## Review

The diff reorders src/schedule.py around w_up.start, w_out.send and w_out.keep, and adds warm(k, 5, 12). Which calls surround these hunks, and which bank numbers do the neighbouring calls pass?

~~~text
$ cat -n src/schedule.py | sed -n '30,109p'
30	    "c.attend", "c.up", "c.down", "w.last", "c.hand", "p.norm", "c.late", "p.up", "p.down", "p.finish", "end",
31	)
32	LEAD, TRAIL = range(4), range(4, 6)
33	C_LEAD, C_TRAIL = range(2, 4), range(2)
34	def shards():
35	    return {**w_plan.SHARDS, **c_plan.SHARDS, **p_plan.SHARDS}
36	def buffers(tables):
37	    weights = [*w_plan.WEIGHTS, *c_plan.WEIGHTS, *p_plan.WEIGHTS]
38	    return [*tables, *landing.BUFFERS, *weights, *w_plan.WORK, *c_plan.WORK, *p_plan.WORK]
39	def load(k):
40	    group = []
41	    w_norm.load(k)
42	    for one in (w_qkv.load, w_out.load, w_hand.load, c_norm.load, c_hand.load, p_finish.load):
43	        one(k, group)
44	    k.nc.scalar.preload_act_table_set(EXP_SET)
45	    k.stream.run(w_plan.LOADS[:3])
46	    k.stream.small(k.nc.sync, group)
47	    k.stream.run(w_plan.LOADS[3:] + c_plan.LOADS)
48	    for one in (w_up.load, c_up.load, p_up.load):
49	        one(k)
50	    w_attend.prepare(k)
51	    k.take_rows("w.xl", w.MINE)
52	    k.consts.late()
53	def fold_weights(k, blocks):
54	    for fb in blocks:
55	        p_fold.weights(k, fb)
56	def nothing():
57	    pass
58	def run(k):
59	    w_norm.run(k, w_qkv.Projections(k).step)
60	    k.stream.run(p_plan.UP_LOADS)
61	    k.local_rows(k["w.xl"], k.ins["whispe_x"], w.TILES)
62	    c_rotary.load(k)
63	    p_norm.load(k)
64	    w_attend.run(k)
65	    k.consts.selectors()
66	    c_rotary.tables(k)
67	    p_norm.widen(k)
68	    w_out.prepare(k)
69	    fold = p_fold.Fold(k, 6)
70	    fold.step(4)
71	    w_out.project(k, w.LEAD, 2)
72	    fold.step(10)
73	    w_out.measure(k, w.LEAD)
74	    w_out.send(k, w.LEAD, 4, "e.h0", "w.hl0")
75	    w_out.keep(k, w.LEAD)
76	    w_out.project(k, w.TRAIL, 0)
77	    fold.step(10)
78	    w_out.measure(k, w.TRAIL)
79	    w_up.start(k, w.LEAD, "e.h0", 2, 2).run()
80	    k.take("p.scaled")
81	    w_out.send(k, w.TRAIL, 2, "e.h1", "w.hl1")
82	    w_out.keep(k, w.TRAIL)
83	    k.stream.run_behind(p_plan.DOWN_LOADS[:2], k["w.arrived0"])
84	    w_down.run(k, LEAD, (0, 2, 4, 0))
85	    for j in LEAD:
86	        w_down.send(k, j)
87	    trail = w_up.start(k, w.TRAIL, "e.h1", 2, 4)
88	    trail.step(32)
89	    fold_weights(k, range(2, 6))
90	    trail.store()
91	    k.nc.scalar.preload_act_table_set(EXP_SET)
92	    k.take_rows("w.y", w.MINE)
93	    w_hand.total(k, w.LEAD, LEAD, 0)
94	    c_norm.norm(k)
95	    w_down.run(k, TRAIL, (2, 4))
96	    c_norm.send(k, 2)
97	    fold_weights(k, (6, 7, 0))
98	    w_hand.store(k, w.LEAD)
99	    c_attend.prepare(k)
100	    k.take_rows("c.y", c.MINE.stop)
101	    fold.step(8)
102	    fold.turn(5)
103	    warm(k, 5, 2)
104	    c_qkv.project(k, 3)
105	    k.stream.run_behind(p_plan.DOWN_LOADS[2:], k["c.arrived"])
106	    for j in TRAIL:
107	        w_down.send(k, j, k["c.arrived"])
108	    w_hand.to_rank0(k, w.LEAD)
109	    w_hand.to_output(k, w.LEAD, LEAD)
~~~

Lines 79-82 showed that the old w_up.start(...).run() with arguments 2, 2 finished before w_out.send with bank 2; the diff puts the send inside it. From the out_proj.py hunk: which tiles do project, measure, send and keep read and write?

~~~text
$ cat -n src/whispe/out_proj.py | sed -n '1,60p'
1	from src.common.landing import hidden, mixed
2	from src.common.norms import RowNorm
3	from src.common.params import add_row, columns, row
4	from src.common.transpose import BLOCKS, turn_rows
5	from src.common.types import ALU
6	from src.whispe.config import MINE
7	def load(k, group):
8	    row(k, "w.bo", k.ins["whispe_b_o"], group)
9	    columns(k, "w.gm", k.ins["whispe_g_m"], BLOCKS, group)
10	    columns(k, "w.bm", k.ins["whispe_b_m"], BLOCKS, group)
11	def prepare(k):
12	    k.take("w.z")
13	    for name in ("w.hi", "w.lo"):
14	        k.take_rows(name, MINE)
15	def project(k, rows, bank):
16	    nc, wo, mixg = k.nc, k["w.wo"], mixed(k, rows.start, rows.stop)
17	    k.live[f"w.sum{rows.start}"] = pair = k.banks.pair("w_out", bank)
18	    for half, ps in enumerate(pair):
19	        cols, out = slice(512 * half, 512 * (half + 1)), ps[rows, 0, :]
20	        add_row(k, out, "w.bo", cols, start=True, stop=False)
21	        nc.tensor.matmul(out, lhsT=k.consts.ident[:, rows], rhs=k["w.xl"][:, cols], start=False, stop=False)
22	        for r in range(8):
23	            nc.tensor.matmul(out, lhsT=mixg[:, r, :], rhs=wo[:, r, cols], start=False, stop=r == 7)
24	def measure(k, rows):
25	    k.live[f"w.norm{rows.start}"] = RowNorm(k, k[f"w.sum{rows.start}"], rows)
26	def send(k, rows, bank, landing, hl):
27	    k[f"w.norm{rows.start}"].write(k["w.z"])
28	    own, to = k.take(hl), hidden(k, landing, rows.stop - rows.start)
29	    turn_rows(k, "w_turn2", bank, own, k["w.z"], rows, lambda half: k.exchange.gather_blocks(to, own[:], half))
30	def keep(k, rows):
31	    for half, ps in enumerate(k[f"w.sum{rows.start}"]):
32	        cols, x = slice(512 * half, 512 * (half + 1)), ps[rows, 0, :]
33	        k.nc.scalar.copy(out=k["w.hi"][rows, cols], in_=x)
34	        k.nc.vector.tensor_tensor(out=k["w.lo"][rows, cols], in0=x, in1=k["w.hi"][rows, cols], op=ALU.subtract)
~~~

• [Task objective]
Wherever "keep" occurs in the records above, copy the line it sits in.

• [Response to the task]
The diff reorders src/schedule.py around w_up.start, w_out.send and w_out.keep, and adds warm(k, 5, 12). Which calls surround these hunks, and which bank numbers do the neighbouring calls pass?
75	    w_out.keep(k, w.LEAD)
82	    w_out.keep(k, w.TRAIL)
Lines 79-82 showed that the old w_up.start(...).run() with arguments 2, 2 finished before w_out.send with bank 2; the diff puts the send inside it. From the out_proj.py hunk: which tiles do project, measure, send and keep read and write?
30	def keep(k, rows):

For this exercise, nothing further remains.